(Task details) What you return must be every line from the beginning of the data through the line holding "- TensorE, last", unchanged.

===== Information provided

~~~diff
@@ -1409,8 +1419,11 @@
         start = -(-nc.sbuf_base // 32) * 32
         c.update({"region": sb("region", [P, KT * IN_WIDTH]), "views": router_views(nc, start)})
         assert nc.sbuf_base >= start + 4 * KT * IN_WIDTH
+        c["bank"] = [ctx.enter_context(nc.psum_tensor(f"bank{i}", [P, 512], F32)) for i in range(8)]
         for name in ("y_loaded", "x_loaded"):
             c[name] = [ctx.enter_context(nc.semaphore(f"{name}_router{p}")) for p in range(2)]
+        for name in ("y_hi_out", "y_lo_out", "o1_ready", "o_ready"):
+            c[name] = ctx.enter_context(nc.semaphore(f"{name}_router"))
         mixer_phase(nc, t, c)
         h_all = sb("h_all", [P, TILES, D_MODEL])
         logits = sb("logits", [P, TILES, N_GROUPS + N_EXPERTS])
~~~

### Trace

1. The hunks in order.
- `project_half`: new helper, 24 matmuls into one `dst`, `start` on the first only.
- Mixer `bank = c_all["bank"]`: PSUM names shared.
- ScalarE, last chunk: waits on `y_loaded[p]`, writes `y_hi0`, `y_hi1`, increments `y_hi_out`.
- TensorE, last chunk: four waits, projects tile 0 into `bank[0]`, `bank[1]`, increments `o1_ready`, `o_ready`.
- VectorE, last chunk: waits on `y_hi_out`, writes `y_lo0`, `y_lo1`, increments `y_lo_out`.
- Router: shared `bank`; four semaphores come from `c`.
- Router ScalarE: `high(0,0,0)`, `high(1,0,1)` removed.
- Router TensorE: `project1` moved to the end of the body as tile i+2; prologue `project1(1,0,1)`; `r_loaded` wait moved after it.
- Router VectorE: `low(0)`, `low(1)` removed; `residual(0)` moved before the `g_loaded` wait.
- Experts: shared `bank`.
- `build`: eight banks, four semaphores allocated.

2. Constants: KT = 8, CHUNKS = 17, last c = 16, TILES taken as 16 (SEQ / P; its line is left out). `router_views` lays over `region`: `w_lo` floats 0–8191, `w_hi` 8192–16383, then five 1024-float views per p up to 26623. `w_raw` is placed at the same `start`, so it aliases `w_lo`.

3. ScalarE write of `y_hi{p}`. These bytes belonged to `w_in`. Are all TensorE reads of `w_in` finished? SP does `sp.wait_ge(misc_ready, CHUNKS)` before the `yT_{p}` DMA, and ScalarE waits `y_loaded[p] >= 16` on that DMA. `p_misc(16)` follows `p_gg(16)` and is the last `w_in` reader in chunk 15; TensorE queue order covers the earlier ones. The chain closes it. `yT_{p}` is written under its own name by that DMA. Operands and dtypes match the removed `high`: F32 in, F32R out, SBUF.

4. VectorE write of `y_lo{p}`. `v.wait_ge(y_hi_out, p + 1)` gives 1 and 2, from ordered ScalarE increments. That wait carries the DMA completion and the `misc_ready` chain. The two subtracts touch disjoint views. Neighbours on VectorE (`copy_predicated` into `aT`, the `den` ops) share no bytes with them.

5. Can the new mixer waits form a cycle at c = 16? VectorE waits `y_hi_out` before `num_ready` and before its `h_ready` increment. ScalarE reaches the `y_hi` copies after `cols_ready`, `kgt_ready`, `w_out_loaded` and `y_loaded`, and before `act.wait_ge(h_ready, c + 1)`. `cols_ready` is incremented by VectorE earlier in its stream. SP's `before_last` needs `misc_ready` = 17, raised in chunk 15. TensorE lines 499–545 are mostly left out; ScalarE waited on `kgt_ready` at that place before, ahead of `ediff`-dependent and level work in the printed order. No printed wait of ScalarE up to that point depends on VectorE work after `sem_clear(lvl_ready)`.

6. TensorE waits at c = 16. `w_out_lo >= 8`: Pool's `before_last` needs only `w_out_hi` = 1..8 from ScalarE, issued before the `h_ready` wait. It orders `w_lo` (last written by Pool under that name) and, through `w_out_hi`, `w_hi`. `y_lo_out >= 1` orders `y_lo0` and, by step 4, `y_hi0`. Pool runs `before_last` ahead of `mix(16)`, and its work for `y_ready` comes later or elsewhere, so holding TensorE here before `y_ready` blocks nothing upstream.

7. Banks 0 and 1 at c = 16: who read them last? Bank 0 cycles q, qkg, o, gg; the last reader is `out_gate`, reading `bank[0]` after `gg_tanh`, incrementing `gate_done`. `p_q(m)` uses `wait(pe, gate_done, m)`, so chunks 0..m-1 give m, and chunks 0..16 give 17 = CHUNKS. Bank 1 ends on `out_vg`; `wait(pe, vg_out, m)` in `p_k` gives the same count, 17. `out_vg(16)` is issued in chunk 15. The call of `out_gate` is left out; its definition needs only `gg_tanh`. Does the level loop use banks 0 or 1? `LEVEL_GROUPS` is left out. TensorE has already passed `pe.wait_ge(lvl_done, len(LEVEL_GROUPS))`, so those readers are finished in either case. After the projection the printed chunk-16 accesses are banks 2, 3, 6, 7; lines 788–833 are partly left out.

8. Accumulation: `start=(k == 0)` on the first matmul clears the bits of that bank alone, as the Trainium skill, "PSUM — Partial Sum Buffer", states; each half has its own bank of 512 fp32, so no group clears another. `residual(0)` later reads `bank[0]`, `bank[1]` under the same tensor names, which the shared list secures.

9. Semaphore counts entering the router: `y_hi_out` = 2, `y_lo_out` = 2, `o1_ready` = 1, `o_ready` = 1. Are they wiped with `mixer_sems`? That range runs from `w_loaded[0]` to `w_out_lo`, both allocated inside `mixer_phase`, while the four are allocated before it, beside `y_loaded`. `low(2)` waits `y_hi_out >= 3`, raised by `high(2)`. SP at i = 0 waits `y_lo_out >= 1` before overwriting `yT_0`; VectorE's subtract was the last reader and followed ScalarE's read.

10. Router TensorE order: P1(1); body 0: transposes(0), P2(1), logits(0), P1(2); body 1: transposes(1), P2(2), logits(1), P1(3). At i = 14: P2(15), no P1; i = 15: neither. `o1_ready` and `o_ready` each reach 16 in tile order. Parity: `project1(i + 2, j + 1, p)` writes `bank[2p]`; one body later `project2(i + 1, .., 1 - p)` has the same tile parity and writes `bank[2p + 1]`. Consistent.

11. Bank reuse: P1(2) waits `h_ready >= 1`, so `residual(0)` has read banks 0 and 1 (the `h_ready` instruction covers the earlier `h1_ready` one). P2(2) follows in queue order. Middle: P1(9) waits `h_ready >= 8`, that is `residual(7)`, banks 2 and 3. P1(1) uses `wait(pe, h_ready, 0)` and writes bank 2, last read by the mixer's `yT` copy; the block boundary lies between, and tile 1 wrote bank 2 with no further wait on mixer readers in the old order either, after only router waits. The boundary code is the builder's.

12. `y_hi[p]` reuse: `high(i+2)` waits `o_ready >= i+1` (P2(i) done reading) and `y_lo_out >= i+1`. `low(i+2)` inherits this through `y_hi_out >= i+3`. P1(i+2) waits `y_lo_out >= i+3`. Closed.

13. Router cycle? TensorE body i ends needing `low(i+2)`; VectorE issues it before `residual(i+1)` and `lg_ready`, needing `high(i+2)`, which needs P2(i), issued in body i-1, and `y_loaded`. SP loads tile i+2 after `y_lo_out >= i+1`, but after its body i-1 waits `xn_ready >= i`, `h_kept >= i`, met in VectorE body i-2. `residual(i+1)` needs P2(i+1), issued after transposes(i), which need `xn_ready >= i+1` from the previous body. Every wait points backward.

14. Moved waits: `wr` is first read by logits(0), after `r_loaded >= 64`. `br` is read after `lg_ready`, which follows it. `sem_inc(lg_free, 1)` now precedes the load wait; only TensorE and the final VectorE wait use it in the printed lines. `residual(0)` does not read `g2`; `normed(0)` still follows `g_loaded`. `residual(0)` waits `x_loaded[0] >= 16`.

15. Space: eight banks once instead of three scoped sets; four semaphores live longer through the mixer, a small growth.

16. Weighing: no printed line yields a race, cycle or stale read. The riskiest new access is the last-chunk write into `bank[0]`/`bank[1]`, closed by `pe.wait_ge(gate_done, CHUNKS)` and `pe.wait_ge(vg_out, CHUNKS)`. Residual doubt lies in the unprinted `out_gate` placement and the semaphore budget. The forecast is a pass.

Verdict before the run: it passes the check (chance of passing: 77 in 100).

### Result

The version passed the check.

==========

(Result of this task)
~~~diff
@@ -1409,8 +1419,11 @@
         start = -(-nc.sbuf_base // 32) * 32
         c.update({"region": sb("region", [P, KT * IN_WIDTH]), "views": router_views(nc, start)})
         assert nc.sbuf_base >= start + 4 * KT * IN_WIDTH
+        c["bank"] = [ctx.enter_context(nc.psum_tensor(f"bank{i}", [P, 512], F32)) for i in range(8)]
         for name in ("y_loaded", "x_loaded"):
             c[name] = [ctx.enter_context(nc.semaphore(f"{name}_router{p}")) for p in range(2)]
+        for name in ("y_hi_out", "y_lo_out", "o1_ready", "o_ready"):
+            c[name] = ctx.enter_context(nc.semaphore(f"{name}_router"))
         mixer_phase(nc, t, c)
         h_all = sb("h_all", [P, TILES, D_MODEL])
         logits = sb("logits", [P, TILES, N_GROUPS + N_EXPERTS])
~~~

### Trace

1. The hunks in order.
- `project_half`: new helper, 24 matmuls into one `dst`, `start` on the first only.
- Mixer `bank = c_all["bank"]`: PSUM names shared.
- ScalarE, last chunk: waits on `y_loaded[p]`, writes `y_hi0`, `y_hi1`, increments `y_hi_out`.
- TensorE, last chunk: four waits, projects tile 0 into `bank[0]`, `bank[1]`, increments `o1_ready`, `o_ready`.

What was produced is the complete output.